→ **WHAT YOU WILL DO**:
For the listing below, output exactly the lines from the line with "4. Bank 3, first" up to and including the line with "5. Bank 5. After", and no other lines.
--- SUPPLIED INFORMATION Enclosed Below ---
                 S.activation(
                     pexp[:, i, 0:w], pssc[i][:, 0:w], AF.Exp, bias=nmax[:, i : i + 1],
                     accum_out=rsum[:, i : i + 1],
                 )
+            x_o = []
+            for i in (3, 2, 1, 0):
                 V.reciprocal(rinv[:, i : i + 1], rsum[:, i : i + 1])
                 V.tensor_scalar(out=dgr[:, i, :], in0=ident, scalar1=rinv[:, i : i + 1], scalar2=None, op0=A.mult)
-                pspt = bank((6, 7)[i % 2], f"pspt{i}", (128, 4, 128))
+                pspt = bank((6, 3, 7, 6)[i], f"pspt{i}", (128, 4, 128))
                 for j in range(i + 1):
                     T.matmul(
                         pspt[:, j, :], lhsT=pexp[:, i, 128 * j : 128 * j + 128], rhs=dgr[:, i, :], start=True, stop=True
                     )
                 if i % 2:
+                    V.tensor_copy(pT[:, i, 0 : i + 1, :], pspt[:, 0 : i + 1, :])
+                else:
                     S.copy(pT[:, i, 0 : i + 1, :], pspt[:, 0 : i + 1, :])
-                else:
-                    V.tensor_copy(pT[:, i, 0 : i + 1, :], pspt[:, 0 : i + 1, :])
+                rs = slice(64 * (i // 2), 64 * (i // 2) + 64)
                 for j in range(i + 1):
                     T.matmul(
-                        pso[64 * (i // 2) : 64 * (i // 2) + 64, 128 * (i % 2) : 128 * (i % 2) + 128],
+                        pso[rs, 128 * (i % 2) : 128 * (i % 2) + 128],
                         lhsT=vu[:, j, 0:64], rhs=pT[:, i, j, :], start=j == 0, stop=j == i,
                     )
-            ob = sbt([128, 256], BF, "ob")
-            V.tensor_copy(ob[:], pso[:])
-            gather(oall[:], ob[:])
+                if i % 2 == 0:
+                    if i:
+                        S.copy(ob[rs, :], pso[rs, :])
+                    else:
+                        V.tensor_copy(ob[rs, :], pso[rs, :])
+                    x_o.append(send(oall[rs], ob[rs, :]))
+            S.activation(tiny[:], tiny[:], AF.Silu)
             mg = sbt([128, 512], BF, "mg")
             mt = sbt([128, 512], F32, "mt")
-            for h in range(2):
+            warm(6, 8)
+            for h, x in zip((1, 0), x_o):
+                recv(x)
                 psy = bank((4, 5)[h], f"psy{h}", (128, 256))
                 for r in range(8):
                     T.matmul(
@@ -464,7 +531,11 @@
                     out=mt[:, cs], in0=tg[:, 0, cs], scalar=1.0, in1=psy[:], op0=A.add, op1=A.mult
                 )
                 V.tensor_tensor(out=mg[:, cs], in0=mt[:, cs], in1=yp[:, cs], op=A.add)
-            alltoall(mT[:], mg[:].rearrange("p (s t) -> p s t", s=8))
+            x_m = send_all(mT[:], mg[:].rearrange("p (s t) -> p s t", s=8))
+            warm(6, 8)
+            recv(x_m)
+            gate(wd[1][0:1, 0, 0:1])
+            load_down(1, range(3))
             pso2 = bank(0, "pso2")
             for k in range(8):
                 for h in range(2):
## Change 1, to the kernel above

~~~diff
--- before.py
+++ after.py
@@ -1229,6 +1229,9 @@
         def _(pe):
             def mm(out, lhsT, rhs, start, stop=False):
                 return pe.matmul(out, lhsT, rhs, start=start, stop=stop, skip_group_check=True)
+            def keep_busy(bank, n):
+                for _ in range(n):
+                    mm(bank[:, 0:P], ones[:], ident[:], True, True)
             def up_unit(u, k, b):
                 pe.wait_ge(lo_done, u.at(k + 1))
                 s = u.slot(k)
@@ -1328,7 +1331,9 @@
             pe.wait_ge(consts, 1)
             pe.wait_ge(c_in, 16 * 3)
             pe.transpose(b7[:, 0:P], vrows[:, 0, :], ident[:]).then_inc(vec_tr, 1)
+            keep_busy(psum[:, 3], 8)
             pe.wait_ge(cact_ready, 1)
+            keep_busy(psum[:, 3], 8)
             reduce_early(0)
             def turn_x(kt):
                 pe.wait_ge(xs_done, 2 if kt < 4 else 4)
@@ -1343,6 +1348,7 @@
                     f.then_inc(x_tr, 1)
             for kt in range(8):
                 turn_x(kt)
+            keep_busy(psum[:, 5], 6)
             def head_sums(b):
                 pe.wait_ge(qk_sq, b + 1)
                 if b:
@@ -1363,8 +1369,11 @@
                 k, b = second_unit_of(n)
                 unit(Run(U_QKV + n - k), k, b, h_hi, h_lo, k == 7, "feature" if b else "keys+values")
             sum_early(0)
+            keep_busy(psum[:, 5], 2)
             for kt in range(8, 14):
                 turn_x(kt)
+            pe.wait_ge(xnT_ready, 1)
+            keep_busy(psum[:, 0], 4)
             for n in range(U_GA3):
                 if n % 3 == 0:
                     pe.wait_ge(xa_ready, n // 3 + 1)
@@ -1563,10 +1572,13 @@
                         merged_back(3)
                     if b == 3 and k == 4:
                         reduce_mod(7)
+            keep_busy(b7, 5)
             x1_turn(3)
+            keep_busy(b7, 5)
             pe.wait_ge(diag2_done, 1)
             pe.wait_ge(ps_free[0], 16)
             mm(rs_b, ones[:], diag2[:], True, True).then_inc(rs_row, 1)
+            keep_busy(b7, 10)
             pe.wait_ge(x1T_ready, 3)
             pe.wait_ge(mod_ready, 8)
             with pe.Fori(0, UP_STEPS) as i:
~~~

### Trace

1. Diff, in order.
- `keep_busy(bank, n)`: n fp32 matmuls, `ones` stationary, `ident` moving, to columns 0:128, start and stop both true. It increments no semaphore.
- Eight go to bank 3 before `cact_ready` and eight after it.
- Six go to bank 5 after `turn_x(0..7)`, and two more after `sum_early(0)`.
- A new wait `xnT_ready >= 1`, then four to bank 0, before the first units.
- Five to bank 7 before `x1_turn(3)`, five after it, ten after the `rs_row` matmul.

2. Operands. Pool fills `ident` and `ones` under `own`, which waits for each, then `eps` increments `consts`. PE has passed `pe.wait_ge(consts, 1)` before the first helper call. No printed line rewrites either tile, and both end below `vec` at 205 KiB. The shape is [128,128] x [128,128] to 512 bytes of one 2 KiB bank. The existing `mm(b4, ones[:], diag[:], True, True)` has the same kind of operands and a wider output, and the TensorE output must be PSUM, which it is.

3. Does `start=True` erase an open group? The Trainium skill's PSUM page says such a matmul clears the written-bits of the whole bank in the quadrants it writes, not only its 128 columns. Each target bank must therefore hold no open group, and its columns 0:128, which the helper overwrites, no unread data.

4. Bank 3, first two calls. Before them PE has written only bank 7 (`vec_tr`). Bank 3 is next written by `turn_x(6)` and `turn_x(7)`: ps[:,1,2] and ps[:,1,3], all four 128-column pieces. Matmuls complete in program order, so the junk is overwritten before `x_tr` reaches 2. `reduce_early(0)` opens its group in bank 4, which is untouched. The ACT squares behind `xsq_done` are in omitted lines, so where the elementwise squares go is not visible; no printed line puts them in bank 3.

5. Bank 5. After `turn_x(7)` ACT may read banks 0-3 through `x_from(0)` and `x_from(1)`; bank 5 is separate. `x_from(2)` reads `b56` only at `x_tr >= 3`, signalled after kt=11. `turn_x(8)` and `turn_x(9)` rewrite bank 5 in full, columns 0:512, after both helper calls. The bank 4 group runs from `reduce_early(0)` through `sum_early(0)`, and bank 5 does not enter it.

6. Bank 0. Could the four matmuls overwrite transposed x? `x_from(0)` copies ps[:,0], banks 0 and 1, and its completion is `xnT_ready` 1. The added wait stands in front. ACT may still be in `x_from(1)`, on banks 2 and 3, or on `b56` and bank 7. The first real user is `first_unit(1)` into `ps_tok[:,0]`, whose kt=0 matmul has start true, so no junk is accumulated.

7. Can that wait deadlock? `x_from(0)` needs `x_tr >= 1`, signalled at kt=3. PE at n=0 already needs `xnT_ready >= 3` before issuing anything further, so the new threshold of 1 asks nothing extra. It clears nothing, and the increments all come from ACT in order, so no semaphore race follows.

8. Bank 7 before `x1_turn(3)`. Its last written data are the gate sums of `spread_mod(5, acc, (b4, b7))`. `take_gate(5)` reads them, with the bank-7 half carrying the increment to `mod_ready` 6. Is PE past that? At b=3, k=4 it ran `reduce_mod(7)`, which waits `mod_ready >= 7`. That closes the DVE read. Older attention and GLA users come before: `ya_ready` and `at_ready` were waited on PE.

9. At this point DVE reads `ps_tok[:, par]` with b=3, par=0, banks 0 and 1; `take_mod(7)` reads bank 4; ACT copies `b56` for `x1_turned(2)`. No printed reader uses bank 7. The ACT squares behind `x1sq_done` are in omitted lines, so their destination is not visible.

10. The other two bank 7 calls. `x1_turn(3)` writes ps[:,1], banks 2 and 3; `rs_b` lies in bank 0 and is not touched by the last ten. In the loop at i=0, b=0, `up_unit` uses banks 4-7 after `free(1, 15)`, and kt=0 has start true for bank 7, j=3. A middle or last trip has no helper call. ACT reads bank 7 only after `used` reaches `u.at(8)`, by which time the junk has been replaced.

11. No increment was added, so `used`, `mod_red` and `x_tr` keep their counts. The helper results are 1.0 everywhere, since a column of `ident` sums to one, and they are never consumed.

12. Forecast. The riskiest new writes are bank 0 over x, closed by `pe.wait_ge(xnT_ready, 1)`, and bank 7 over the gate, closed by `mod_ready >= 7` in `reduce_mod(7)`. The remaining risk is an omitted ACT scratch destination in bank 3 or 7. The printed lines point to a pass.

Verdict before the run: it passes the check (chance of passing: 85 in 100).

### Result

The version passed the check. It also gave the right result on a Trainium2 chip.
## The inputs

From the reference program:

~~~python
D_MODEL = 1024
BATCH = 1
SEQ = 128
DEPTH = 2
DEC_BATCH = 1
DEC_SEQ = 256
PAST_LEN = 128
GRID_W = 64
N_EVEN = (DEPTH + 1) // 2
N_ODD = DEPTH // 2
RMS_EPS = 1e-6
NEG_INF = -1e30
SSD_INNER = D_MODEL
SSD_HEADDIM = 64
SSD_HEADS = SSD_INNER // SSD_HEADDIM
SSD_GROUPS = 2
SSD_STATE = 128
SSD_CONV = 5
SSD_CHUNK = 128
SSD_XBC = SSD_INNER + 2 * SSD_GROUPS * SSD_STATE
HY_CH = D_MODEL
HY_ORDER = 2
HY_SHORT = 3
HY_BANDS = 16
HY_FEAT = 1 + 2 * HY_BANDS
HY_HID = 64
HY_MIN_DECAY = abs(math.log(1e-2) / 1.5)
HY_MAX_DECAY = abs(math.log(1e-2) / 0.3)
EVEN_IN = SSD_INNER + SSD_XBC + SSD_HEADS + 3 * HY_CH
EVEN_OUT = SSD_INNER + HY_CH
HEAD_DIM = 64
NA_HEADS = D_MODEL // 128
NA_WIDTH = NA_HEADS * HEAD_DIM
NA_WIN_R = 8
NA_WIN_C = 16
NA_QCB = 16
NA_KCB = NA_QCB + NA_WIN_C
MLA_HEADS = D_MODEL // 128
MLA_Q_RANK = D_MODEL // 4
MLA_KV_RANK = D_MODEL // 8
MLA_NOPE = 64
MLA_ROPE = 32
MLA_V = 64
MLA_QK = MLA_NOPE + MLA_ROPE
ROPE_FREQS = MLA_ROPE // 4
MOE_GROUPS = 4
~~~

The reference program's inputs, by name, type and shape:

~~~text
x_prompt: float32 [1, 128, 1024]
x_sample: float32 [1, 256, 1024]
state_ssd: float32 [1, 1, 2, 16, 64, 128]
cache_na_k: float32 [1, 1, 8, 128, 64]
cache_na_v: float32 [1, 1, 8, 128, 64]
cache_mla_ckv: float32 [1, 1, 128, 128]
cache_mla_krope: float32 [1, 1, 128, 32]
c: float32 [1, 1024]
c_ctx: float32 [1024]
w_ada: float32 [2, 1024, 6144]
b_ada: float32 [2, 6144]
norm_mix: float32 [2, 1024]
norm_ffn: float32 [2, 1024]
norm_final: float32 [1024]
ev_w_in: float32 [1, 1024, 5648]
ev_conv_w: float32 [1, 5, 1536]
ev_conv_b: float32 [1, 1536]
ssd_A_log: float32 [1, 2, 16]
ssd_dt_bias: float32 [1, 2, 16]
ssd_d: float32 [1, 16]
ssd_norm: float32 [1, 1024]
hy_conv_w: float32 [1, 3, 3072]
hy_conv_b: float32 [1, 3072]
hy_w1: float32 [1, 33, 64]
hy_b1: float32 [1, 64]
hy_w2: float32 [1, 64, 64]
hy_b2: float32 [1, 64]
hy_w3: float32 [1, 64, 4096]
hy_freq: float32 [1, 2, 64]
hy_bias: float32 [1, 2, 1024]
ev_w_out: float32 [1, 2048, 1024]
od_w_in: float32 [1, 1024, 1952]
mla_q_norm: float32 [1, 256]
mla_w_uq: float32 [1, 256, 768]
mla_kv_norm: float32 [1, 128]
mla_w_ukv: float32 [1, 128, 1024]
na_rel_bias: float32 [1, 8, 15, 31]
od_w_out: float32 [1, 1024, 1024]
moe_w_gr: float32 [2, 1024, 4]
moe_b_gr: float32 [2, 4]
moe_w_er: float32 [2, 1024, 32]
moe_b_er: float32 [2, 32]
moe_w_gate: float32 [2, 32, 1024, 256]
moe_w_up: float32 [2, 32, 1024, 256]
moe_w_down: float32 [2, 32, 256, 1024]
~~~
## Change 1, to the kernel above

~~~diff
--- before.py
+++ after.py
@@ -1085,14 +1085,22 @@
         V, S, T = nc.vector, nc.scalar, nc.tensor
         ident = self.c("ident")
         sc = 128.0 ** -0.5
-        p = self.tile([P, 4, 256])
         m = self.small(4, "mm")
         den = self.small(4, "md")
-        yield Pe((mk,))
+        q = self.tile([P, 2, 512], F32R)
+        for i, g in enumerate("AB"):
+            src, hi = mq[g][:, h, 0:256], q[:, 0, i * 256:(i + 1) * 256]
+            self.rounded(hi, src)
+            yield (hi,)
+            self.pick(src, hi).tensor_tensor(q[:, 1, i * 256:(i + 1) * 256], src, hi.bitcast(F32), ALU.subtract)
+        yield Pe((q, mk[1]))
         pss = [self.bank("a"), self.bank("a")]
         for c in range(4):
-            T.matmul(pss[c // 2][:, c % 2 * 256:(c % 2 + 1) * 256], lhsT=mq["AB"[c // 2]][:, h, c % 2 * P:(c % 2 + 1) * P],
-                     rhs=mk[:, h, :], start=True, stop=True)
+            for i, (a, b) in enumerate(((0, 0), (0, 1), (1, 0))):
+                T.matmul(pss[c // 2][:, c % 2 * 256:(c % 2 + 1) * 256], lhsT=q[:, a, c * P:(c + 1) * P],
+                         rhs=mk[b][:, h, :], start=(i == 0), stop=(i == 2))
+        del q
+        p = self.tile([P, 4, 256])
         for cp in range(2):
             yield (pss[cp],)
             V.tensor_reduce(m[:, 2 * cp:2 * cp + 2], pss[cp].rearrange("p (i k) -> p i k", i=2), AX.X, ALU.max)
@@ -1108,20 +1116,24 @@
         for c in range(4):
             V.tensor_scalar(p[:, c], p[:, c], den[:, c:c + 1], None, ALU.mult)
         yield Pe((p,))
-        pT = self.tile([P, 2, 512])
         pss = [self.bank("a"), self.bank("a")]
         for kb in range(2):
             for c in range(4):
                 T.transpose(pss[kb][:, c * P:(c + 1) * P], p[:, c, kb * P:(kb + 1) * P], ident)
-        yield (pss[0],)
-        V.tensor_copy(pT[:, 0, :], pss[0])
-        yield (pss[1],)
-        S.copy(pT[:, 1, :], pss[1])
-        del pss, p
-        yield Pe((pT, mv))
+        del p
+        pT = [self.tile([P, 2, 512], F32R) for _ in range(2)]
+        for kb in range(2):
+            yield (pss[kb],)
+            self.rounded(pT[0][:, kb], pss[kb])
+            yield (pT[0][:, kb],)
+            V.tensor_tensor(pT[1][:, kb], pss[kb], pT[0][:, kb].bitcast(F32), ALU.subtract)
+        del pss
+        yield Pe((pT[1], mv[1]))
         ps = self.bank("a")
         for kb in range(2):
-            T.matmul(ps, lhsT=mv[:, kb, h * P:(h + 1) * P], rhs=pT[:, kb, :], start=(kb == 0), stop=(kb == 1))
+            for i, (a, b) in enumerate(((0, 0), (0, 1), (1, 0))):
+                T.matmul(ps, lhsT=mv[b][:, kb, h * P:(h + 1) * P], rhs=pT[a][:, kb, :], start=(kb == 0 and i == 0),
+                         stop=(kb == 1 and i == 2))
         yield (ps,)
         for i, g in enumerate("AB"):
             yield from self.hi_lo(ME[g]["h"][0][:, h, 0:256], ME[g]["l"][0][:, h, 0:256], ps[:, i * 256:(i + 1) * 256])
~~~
--- End of Enclosed SUPPLIED INFORMATION ---
→ **REPLY**:
4. Bank 3, first two calls. Before them PE has written only bank 7 (`vec_tr`). Bank 3 is next written by `turn_x(6)` and `turn_x(7)`: ps[:,1,2] and ps[:,1,3], all four 128-column pieces. Matmuls complete in program order, so the junk is overwritten before `x_tr` reaches 2. `reduce_early(0)` opens its group in bank 4, which is untouched. The ACT squares behind `xsq_done` are in omitted lines, so where the elementwise squares go is not visible; no printed line puts them in bank 3.

5. Bank 5. After `turn_x(7)` ACT may read banks 0-3 through `x_from(0)` and `x_from(1)`; bank 5 is separate. `x_from(2)` reads `b56` only at `x_tr >= 3`, signalled after kt=11. `turn_x(8)` and `turn_x(9)` rewrite bank 5 in full, columns 0:512, after both helper calls. The bank 4 group runs from `reduce_early(0)` through `sum_early(0)`, and bank 5 does not enter it.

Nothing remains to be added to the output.